§ Exercise details
A verbatim reproduction of the lines below, from the line containing "slots to 4." through the line containing "circle is visible.", both ends included, is the whole required output.

§ Entries shown
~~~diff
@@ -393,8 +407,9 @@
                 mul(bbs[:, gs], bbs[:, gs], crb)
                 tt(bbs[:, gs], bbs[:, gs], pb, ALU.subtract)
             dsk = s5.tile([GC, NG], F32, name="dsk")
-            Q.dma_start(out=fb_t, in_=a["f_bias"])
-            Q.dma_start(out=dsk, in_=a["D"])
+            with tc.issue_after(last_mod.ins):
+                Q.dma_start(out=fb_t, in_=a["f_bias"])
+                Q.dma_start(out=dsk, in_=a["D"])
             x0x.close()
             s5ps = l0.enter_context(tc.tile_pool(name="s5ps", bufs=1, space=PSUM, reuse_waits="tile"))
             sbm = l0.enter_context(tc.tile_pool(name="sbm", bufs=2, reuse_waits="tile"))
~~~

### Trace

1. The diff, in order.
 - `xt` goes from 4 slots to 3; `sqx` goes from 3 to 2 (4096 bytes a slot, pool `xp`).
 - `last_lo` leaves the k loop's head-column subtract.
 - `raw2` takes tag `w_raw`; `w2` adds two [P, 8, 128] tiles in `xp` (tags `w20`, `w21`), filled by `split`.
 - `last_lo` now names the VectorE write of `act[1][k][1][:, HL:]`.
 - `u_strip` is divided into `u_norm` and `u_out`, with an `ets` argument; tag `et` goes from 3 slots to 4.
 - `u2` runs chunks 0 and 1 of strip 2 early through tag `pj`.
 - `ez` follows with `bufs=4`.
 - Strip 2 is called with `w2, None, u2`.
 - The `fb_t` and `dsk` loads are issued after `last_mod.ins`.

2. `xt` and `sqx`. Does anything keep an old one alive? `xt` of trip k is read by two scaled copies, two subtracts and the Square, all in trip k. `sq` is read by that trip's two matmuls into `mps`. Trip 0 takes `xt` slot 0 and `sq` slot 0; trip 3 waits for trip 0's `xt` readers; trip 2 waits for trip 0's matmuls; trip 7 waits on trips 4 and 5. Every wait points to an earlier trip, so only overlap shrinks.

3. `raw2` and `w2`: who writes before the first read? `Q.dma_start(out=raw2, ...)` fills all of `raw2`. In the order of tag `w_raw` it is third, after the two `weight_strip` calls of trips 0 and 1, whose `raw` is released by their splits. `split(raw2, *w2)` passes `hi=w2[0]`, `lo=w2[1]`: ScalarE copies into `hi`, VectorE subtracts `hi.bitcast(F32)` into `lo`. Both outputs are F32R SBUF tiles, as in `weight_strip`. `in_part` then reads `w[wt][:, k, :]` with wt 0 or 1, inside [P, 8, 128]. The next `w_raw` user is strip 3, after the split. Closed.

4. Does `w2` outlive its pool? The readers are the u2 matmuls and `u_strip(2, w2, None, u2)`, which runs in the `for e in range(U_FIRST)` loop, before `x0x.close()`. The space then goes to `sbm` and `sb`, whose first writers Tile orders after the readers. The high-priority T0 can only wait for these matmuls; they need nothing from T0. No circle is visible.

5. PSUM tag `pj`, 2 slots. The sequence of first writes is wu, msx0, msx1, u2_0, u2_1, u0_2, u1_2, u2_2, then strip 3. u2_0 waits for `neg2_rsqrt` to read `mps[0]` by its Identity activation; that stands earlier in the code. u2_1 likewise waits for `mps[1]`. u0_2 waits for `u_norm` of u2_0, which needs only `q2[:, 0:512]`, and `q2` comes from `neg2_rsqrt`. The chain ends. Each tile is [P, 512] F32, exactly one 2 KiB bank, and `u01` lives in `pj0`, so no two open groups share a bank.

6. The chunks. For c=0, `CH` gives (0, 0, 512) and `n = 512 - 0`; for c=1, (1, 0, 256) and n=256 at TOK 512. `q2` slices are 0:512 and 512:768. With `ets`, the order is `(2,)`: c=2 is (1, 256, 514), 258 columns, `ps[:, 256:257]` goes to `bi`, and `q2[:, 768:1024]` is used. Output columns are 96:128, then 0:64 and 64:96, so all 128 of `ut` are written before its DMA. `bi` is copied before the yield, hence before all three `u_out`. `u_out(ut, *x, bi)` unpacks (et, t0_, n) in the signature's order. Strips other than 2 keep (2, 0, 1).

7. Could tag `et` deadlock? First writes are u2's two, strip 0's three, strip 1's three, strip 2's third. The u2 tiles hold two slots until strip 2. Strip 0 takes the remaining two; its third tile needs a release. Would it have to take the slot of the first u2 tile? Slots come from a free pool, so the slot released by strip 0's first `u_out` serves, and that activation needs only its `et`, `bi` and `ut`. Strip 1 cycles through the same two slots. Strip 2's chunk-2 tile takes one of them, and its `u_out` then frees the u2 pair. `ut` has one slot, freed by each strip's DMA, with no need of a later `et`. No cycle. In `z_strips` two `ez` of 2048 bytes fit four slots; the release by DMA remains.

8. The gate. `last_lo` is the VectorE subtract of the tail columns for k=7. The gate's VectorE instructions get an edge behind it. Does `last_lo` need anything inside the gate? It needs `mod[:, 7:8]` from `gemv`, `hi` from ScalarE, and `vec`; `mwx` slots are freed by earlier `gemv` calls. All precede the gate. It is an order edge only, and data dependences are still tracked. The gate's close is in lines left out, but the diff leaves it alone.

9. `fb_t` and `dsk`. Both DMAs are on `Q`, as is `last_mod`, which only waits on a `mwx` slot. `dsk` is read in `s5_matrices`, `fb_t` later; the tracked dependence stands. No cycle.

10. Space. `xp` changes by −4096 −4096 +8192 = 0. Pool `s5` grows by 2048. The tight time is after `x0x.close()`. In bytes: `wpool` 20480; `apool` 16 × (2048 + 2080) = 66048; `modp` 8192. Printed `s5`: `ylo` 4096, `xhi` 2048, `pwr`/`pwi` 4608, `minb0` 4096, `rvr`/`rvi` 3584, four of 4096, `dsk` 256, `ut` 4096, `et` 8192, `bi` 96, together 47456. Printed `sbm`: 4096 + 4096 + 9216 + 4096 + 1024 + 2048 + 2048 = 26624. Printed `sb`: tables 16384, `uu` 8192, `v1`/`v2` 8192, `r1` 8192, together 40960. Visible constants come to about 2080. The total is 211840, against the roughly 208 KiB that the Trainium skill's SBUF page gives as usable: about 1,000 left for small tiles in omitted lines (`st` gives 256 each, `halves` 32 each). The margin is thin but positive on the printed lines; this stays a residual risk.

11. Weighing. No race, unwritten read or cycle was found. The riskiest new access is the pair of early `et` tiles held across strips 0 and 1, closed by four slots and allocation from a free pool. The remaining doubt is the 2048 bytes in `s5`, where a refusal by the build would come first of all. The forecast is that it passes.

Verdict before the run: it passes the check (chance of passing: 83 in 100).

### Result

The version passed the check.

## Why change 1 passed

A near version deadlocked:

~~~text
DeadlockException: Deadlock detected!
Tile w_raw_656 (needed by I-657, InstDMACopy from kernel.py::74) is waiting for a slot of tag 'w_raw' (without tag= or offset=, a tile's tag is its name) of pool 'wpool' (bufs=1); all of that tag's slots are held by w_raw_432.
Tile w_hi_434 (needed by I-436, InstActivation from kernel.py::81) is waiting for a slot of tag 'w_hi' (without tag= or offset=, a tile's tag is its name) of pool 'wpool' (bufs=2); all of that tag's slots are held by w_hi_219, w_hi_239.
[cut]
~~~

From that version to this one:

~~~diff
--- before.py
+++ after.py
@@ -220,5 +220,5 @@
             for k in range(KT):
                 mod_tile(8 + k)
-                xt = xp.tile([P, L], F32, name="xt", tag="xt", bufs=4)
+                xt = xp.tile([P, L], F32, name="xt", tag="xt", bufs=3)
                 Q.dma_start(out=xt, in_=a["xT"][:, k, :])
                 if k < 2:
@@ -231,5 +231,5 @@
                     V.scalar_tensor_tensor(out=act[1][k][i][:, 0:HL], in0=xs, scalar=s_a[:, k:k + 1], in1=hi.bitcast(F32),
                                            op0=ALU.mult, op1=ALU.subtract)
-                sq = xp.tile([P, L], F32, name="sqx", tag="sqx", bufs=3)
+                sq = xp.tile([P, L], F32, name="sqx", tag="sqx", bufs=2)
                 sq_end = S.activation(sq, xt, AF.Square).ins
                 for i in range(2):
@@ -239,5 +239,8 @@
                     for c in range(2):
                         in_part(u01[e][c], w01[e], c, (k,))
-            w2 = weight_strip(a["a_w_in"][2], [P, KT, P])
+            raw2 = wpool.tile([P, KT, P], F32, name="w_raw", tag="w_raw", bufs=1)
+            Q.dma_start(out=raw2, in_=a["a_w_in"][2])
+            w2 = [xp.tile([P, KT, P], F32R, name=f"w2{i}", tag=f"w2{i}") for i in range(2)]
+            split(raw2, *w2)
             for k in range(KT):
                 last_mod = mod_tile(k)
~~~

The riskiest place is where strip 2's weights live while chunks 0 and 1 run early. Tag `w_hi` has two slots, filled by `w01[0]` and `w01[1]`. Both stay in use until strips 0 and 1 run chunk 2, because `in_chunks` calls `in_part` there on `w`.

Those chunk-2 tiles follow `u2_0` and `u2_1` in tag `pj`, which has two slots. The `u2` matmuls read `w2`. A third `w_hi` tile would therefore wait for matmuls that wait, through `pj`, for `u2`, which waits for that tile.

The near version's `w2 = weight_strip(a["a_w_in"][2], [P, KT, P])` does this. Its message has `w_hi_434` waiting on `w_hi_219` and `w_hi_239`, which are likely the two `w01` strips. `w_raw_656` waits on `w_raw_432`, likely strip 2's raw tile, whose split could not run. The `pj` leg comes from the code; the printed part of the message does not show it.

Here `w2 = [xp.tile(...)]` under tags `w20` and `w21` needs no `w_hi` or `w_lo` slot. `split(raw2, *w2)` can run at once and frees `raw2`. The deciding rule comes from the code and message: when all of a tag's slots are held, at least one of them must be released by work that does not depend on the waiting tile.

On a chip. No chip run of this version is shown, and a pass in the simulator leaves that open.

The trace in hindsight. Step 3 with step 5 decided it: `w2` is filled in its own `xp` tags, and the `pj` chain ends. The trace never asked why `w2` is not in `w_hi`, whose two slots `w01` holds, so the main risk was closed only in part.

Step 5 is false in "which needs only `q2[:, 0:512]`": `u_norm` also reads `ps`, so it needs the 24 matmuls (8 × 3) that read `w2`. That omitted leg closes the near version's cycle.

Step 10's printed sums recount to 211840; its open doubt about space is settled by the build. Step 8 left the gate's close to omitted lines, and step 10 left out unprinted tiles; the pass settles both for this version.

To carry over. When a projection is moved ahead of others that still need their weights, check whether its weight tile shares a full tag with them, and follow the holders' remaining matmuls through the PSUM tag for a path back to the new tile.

§ Solution to this problem
 - `u_strip` is divided into `u_norm` and `u_out`, with an `ets` argument; tag `et` goes from 3 slots to 4.
 - `u2` runs chunks 0 and 1 of strip 2 early through tag `pj`.
 - `ez` follows with `bufs=4`.
 - Strip 2 is called with `w2, None, u2`.
 - The `fb_t` and `dsk` loads are issued after `last_mod.ins`.

2. `xt` and `sqx`. Does anything keep an old one alive? `xt` of trip k is read by two scaled copies, two subtracts and the Square, all in trip k. `sq` is read by that trip's two matmuls into `mps`. Trip 0 takes `xt` slot 0 and `sq` slot 0; trip 3 waits for trip 0's `xt` readers; trip 2 waits for trip 0's matmuls; trip 7 waits on trips 4 and 5. Every wait points to an earlier trip, so only overlap shrinks.

3. `raw2` and `w2`: who writes before the first read? `Q.dma_start(out=raw2, ...)` fills all of `raw2`. In the order of tag `w_raw` it is third, after the two `weight_strip` calls of trips 0 and 1, whose `raw` is released by their splits. `split(raw2, *w2)` passes `hi=w2[0]`, `lo=w2[1]`: ScalarE copies into `hi`, VectorE subtracts `hi.bitcast(F32)` into `lo`. Both outputs are F32R SBUF tiles, as in `weight_strip`. `in_part` then reads `w[wt][:, k, :]` with wt 0 or 1, inside [P, 8, 128]. The next `w_raw` user is strip 3, after the split. Closed.

4. Does `w2` outlive its pool? The readers are the u2 matmuls and `u_strip(2, w2, None, u2)`, which runs in the `for e in range(U_FIRST)` loop, before `x0x.close()`. The space then goes to `sbm` and `sb`, whose first writers Tile orders after the readers. The high-priority T0 can only wait for these matmuls; they need nothing from T0. No circle is visible.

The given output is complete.